• [REQUIRED ACTION]: Select and copy out every line in the records containing "lower".

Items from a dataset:
- Opening Delimiter -

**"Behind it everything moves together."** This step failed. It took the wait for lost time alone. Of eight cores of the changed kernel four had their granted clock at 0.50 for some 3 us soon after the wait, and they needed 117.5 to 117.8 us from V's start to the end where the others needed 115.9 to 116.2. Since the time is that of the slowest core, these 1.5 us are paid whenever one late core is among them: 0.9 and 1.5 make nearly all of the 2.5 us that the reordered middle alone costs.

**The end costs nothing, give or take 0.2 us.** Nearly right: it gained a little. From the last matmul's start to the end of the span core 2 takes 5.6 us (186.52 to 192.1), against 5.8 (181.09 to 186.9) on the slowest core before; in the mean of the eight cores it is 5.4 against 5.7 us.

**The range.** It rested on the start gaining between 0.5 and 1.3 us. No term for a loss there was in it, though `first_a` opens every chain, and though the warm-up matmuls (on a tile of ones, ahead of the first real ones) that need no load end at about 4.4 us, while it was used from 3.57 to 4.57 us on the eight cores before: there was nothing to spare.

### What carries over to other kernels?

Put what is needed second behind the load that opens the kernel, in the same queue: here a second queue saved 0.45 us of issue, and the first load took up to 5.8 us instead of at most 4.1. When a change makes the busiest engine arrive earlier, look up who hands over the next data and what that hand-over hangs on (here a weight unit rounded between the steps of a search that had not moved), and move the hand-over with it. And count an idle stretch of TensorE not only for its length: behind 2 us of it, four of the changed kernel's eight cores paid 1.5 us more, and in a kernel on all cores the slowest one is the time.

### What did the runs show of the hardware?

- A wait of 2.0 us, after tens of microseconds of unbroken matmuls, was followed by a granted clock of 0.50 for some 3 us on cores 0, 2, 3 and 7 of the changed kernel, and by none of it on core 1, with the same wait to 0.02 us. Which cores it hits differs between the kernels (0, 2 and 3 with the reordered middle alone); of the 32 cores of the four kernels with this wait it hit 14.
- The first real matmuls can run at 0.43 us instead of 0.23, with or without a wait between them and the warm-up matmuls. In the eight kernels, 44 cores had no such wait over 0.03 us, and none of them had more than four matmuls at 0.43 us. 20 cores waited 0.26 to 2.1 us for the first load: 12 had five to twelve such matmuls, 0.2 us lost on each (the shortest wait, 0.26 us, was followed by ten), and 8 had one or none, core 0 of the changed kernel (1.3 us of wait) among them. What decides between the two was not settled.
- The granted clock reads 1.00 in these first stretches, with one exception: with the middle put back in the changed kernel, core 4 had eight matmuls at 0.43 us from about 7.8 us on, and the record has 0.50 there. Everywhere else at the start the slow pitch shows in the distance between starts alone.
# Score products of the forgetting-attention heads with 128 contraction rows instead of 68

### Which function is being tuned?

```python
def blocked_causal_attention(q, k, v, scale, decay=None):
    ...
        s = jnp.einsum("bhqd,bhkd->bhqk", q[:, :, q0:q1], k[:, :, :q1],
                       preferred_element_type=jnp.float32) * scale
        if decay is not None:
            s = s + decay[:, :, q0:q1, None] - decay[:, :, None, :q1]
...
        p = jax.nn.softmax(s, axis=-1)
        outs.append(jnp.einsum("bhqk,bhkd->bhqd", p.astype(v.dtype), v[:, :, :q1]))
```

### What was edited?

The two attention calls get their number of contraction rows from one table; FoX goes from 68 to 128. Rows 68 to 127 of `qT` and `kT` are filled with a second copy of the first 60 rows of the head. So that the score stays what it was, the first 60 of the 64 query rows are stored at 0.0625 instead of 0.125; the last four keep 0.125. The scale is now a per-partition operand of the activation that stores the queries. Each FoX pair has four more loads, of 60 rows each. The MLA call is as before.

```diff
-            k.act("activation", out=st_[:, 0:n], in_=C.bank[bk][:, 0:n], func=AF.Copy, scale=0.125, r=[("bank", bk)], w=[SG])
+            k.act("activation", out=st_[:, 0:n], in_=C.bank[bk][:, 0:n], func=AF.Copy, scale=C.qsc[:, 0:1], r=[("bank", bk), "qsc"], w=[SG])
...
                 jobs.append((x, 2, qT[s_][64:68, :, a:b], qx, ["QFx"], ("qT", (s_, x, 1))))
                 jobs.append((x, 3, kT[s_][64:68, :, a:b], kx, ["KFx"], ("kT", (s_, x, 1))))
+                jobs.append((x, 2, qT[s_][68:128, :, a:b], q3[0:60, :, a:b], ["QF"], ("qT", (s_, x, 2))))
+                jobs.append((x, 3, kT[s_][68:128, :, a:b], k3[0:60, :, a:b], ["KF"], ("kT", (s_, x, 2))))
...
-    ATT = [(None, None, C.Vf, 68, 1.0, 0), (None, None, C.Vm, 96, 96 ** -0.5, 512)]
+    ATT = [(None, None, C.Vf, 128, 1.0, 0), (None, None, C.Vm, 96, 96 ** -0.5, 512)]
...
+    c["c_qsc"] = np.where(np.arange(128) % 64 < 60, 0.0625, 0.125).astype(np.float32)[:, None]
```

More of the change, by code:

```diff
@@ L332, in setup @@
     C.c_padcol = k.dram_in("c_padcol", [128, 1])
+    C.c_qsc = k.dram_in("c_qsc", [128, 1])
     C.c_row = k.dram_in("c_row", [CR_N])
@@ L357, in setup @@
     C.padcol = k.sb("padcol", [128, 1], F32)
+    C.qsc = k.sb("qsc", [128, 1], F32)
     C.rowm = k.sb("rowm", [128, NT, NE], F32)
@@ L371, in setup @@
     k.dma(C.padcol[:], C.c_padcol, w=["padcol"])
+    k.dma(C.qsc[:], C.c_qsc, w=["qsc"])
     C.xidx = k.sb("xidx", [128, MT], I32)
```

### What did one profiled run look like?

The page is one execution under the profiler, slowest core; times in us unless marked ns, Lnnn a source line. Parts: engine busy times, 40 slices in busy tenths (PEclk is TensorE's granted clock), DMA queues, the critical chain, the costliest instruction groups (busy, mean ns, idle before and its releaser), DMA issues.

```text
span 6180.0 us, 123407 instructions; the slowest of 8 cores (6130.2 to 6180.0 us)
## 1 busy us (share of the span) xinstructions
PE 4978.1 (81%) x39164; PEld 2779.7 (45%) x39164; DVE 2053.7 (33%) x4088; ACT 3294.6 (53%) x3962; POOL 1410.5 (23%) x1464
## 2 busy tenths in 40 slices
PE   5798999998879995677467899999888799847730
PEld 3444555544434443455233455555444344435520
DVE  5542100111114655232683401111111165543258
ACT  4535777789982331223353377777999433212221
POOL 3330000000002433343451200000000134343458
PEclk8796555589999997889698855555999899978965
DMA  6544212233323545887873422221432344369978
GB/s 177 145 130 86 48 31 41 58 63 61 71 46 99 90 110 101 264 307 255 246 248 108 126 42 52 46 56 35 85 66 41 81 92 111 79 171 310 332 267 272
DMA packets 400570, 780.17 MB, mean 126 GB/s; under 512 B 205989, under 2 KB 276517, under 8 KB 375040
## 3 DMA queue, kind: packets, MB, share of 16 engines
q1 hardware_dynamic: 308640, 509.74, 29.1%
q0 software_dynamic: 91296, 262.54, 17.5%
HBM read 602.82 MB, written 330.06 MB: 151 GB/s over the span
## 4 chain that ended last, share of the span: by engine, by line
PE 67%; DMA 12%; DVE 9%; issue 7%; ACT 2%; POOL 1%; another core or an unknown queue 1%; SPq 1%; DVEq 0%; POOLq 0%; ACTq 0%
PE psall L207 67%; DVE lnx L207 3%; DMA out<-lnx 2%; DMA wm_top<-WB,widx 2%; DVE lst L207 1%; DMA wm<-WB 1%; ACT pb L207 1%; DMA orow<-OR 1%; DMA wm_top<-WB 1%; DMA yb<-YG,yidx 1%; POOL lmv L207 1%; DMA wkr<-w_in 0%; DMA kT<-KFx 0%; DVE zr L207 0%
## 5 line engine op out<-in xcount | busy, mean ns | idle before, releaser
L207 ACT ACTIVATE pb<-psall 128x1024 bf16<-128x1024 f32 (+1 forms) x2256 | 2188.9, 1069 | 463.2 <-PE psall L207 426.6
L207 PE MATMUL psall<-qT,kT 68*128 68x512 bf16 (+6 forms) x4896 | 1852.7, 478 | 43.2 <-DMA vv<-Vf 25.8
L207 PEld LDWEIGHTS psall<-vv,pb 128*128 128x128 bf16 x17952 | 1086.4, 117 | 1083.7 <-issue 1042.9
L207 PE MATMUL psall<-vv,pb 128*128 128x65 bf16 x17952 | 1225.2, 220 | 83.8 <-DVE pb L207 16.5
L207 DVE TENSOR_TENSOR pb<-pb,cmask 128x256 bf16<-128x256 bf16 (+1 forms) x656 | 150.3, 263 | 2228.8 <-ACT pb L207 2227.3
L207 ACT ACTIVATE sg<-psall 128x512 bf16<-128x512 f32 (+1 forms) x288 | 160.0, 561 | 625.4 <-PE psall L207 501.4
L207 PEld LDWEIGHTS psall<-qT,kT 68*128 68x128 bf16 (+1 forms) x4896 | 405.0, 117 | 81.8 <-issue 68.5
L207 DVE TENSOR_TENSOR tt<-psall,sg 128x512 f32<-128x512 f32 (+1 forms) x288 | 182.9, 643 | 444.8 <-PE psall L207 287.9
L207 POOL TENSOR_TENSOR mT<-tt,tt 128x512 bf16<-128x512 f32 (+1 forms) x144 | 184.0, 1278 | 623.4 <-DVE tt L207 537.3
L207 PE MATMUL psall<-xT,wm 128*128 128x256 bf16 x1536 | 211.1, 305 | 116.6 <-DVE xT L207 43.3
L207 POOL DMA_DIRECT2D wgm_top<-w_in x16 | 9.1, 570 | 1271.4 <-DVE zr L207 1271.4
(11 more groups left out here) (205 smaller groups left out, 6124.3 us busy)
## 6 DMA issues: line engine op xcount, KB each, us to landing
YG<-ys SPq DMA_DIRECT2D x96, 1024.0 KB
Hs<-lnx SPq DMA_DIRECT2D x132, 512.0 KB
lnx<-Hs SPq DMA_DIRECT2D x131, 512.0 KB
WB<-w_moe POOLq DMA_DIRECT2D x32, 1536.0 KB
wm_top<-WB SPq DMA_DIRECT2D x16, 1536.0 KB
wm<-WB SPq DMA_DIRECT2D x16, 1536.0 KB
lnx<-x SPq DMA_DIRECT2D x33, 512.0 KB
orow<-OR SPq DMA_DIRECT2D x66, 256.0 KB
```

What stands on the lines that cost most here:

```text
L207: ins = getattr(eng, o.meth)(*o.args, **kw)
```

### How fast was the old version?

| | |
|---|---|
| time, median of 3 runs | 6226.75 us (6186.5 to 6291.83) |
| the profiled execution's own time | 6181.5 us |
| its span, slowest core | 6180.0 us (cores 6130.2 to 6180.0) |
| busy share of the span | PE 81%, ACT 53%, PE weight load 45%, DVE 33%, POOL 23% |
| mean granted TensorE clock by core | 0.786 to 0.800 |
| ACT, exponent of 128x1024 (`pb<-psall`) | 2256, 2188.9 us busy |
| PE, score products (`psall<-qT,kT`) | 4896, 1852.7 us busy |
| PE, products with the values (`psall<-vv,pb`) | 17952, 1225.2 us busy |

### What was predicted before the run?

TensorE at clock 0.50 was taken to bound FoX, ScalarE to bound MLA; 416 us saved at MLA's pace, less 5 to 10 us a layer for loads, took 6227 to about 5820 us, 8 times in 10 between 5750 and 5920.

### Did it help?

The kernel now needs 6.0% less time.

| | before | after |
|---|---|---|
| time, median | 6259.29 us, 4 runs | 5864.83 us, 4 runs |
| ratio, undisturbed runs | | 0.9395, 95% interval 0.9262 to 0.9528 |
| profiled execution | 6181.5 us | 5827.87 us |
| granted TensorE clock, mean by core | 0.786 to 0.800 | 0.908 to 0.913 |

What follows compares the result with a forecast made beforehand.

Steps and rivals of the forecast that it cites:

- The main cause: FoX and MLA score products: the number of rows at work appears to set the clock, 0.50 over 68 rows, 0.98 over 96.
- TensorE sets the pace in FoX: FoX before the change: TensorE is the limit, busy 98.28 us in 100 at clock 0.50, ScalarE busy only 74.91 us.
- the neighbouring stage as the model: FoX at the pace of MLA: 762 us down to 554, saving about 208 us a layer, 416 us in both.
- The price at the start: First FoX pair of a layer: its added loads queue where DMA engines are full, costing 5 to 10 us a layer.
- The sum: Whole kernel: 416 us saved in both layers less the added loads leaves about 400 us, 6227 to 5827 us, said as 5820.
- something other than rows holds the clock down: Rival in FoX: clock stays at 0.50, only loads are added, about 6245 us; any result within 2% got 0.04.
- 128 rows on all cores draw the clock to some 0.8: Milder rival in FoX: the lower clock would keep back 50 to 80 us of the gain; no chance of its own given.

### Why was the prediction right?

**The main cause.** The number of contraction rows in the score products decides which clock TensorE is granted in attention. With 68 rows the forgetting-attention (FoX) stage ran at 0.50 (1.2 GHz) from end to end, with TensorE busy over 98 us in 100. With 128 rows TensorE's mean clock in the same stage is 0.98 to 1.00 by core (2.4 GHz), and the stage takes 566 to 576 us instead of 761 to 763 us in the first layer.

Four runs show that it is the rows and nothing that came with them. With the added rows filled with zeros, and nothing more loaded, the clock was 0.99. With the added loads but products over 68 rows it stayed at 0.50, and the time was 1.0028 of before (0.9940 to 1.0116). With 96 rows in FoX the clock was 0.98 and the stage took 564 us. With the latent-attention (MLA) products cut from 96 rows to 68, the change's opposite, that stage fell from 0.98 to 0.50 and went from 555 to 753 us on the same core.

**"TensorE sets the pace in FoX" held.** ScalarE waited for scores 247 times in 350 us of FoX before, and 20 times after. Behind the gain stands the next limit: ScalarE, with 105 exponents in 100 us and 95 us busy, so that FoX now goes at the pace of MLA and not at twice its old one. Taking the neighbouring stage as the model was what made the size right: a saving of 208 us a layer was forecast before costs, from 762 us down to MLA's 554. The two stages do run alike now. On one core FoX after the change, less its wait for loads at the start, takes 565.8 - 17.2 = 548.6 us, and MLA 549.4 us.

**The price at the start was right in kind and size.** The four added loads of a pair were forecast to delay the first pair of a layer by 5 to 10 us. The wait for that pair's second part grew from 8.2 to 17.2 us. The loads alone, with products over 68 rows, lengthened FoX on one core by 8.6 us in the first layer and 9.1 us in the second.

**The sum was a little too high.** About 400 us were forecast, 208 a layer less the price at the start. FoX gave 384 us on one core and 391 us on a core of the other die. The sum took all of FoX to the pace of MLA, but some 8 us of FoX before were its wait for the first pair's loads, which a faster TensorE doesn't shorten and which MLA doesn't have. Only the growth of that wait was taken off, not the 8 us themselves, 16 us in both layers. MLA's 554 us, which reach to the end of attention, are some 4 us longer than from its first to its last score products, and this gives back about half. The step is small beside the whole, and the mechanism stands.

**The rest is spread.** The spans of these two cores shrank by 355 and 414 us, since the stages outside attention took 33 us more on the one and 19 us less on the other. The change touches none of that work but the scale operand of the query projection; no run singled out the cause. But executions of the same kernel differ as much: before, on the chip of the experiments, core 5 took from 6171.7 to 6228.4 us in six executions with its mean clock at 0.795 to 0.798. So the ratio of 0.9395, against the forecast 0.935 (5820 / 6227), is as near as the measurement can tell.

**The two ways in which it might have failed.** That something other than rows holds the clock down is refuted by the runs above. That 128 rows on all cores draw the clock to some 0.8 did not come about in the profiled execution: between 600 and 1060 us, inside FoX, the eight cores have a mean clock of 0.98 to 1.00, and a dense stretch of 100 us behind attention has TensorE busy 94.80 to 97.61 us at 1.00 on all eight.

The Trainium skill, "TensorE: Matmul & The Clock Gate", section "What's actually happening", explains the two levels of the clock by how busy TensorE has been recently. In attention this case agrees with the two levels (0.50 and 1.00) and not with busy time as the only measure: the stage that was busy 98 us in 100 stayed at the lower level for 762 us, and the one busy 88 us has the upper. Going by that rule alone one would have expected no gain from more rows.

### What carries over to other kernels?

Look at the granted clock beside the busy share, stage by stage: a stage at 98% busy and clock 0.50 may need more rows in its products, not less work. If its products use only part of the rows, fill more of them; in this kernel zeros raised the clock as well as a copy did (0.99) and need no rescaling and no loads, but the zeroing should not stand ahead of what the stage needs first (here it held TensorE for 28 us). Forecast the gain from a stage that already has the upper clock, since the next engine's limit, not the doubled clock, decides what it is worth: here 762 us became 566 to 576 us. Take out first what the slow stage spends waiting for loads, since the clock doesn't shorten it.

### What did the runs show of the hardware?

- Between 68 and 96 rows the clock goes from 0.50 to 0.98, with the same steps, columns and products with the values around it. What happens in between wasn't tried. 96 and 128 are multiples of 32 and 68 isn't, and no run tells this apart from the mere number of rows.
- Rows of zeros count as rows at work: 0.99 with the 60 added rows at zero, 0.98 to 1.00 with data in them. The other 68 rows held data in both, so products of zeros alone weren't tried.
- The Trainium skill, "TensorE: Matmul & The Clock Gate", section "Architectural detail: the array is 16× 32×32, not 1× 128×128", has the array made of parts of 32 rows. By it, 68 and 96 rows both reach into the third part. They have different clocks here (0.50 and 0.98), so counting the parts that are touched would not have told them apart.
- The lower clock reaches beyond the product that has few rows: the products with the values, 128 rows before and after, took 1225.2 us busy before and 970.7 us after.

- Closing Delimiter -

• [FINISHED EXERCISE]:
- 128 rows on all cores draw the clock to some 0.8: Milder rival in FoX: the lower clock would keep back 50 to 80 us of the gain; no chance of its own given.
The Trainium skill, "TensorE: Matmul & The Clock Gate", section "What's actually happening", explains the two levels of the clock by how busy TensorE has been recently. In attention this case agrees with the two levels (0.50 and 1.00) and not with busy time as the only measure: the stage that was busy 98 us in 100 stayed at the lower level for 762 us, and the one busy 88 us has the upper. Going by that rule alone one would have expected no gain from more rows.
- The lower clock reaches beyond the product that has few rows: the products with the values, 128 rows before and after, took 1225.2 us busy before and 970.7 us after.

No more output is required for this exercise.